Return all entries below exactly. Skip nothing.

(Stored items)
##########

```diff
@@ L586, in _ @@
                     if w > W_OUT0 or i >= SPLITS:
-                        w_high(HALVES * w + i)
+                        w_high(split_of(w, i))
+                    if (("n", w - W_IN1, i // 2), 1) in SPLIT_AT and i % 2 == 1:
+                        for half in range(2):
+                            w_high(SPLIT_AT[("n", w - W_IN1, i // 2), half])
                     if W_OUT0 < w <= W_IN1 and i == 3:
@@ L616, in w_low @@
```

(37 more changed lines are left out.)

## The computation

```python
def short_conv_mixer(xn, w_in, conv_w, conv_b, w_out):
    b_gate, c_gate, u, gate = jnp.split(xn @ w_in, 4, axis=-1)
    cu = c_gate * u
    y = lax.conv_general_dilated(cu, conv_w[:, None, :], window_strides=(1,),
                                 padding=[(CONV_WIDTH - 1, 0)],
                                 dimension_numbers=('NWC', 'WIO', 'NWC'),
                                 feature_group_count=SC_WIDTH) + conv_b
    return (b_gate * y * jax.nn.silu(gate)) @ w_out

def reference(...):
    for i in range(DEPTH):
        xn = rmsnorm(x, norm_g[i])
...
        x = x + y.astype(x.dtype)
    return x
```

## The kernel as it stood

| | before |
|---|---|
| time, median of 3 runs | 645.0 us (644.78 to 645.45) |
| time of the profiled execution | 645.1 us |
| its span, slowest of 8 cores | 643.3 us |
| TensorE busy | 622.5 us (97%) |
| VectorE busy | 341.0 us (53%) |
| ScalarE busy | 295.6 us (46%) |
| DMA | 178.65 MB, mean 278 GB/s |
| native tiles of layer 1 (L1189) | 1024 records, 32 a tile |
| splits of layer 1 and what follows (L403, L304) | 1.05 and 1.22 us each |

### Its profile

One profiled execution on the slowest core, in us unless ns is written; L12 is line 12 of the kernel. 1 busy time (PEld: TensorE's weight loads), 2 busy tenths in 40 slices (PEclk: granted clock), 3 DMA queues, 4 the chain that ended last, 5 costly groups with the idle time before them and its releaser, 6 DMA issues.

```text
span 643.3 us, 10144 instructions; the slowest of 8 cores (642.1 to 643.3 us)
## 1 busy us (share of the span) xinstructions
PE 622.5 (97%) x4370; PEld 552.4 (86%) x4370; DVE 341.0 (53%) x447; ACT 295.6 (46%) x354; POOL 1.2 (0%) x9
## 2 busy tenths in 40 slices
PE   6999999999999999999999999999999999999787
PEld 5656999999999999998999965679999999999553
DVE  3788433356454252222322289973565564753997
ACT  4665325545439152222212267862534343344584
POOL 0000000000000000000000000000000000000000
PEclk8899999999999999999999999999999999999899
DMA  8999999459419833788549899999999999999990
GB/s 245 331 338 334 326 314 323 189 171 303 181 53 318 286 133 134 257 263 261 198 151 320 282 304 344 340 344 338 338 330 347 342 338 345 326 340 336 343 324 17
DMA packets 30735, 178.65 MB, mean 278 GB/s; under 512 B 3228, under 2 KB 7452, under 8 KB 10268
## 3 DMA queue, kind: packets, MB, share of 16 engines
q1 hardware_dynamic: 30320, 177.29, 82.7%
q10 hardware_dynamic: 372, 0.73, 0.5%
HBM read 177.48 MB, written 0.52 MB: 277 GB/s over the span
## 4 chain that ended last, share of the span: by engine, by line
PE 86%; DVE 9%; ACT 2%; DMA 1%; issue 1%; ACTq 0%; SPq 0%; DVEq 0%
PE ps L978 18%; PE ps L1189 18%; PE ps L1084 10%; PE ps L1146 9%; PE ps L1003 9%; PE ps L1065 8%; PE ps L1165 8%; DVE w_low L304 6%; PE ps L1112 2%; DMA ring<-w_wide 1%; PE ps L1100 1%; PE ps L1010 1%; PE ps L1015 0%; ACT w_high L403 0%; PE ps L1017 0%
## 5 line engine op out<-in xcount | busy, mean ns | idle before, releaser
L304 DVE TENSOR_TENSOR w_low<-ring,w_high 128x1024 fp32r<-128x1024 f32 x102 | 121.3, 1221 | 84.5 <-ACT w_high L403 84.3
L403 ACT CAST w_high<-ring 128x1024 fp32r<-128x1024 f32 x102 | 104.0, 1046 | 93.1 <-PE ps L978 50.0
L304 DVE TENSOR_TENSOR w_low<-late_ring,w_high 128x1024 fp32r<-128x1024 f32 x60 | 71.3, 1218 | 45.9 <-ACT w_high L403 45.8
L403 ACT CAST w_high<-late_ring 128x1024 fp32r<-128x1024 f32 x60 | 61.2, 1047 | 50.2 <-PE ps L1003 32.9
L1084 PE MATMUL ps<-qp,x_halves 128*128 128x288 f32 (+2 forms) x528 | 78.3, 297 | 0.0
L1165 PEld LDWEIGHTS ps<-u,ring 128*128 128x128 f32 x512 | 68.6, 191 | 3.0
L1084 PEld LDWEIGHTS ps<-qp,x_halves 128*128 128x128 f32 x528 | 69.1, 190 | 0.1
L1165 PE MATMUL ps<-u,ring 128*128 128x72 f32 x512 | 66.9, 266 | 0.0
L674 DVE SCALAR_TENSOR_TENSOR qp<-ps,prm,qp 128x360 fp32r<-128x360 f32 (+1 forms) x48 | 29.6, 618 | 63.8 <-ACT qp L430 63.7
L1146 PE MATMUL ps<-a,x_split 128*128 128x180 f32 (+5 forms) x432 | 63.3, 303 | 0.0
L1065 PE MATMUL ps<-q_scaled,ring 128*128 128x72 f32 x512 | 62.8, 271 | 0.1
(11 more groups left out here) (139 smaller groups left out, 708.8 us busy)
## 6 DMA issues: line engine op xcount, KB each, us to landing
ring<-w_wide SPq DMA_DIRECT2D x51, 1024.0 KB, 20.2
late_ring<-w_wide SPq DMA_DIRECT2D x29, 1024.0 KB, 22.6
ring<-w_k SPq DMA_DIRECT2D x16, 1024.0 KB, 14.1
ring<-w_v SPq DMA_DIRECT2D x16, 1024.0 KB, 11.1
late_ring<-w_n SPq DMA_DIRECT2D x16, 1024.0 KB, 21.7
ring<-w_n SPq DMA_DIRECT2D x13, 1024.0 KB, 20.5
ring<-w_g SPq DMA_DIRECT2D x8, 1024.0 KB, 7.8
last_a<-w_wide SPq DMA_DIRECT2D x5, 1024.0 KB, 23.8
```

##########

# Solution to the exercise
```diff
@@ L586, in _ @@
                     if w > W_OUT0 or i >= SPLITS:
-                        w_high(HALVES * w + i)
+                        w_high(split_of(w, i))
+                    if (("n", w - W_IN1, i // 2), 1) in SPLIT_AT and i % 2 == 1:
+                        for half in range(2):
+                            w_high(SPLIT_AT[("n", w - W_IN1, i // 2), half])
                     if W_OUT0 < w <= W_IN1 and i == 3:
@@ L616, in w_low @@
```

(37 more changed lines are left out.)

## The computation

```python
def short_conv_mixer(xn, w_in, conv_w, conv_b, w_out):
    b_gate, c_gate, u, gate = jnp.split(xn @ w_in, 4, axis=-1)
    cu = c_gate * u
    y = lax.conv_general_dilated(cu, conv_w[:, None, :], window_strides=(1,),
                                 padding=[(CONV_WIDTH - 1, 0)],
                                 dimension_numbers=('NWC', 'WIO', 'NWC'),
                                 feature_group_count=SC_WIDTH) + conv_b
    return (b_gate * y * jax.nn.silu(gate)) @ w_out

def reference(...):
    for i in range(DEPTH):
        xn = rmsnorm(x, norm_g[i])
...
        x = x + y.astype(x.dtype)
    return x
```

## The kernel as it stood

| | before |
|---|---|
| time, median of 3 runs | 645.0 us (644.78 to 645.45) |
| time of the profiled execution | 645.1 us |
| its span, slowest of 8 cores | 643.3 us |
| TensorE busy | 622.5 us (97%) |
| VectorE busy | 341.0 us (53%) |
| ScalarE busy | 295.6 us (46%) |
| DMA | 178.65 MB, mean 278 GB/s |
| native tiles of layer 1 (L1189) | 1024 records, 32 a tile |
| splits of layer 1 and what follows (L403, L304) | 1.05 and 1.22 us each |

### Its profile

One profiled execution on the slowest core, in us unless ns is written; L12 is line 12 of the kernel. 1 busy time (PEld: TensorE's weight loads), 2 busy tenths in 40 slices (PEclk: granted clock), 3 DMA queues, 4 the chain that ended last, 5 costly groups with the idle time before them and its releaser, 6 DMA issues.

```text
span 643.3 us, 10144 instructions; the slowest of 8 cores (642.1 to 643.3 us)
## 1 busy us (share of the span) xinstructions
PE 622.5 (97%) x4370; PEld 552.4 (86%) x4370; DVE 341.0 (53%) x447; ACT 295.6 (46%) x354; POOL 1.2 (0%) x9
## 2 busy tenths in 40 slices
PE   6999999999999999999999999999999999999787
PEld 5656999999999999998999965679999999999553
DVE  3788433356454252222322289973565564753997
ACT  4665325545439152222212267862534343344584
POOL 0000000000000000000000000000000000000000
PEclk8899999999999999999999999999999999999899
DMA  8999999459419833788549899999999999999990
GB/s 245 331 338 334 326 314 323 189 171 303 181 53 318 286 133 134 257 263 261 198 151 320 282 304 344 340 344 338 338 330 347 342 338 345 326 340 336 343 324 17
DMA packets 30735, 178.65 MB, mean 278 GB/s; under 512 B 3228, under 2 KB 7452, under 8 KB 10268
## 3 DMA queue, kind: packets, MB, share of 16 engines
q1 hardware_dynamic: 30320, 177.29, 82.7%
q10 hardware_dynamic: 372, 0.73, 0.5%
HBM read 177.48 MB, written 0.52 MB: 277 GB/s over the span
## 4 chain that ended last, share of the span: by engine, by line
PE 86%; DVE 9%; ACT 2%; DMA 1%; issue 1%; ACTq 0%; SPq 0%; DVEq 0%
PE ps L978 18%; PE ps L1189 18%; PE ps L1084 10%; PE ps L1146 9%; PE ps L1003 9%; PE ps L1065 8%; PE ps L1165 8%; DVE w_low L304 6%; PE ps L1112 2%; DMA ring<-w_wide 1%; PE ps L1100 1%; PE ps L1010 1%; PE ps L1015 0%; ACT w_high L403 0%; PE ps L1017 0%
## 5 line engine op out<-in xcount | busy, mean ns | idle before, releaser
L304 DVE TENSOR_TENSOR w_low<-ring,w_high 128x1024 fp32r<-128x1024 f32 x102 | 121.3, 1221 | 84.5 <-ACT w_high L403 84.3
L403 ACT CAST w_high<-ring 128x1024 fp32r<-128x1024 f32 x102 | 104.0, 1046 | 93.1 <-PE ps L978 50.0
L304 DVE TENSOR_TENSOR w_low<-late_ring,w_high 128x1024 fp32r<-128x1024 f32 x60 | 71.3, 1218 | 45.9 <-ACT w_high L403 45.8
L403 ACT CAST w_high<-late_ring 128x1024 fp32r<-128x1024 f32 x60 | 61.2, 1047 | 50.2 <-PE ps L1003 32.9
L1084 PE MATMUL ps<-qp,x_halves 128*128 128x288 f32 (+2 forms) x528 | 78.3, 297 | 0.0
L1165 PEld LDWEIGHTS ps<-u,ring 128*128 128x128 f32 x512 | 68.6, 191 | 3.0
L1084 PEld LDWEIGHTS ps<-qp,x_halves 128*128 128x128 f32 x528 | 69.1, 190 | 0.1
L1165 PE MATMUL ps<-u,ring 128*128 128x72 f32 x512 | 66.9, 266 | 0.0
L674 DVE SCALAR_TENSOR_TENSOR qp<-ps,prm,qp 128x360 fp32r<-128x360 f32 (+1 forms) x48 | 29.6, 618 | 63.8 <-ACT qp L430 63.7
L1146 PE MATMUL ps<-a,x_split 128*128 128x180 f32 (+5 forms) x432 | 63.3, 303 | 0.0
L1065 PE MATMUL ps<-q_scaled,ring 128*128 128x72 f32 x512 | 62.8, 271 | 0.1
(11 more groups left out here) (139 smaller groups left out, 708.8 us busy)
## 6 DMA issues: line engine op xcount, KB each, us to landing
ring<-w_wide SPq DMA_DIRECT2D x51, 1024.0 KB, 20.2
late_ring<-w_wide SPq DMA_DIRECT2D x29, 1024.0 KB, 22.6
ring<-w_k SPq DMA_DIRECT2D x16, 1024.0 KB, 14.1
ring<-w_v SPq DMA_DIRECT2D x16, 1024.0 KB, 11.1
late_ring<-w_n SPq DMA_DIRECT2D x16, 1024.0 KB, 21.7
ring<-w_n SPq DMA_DIRECT2D x13, 1024.0 KB, 20.5
ring<-w_g SPq DMA_DIRECT2D x8, 1024.0 KB, 7.8
last_a<-w_wide SPq DMA_DIRECT2D x5, 1024.0 KB, 23.8
```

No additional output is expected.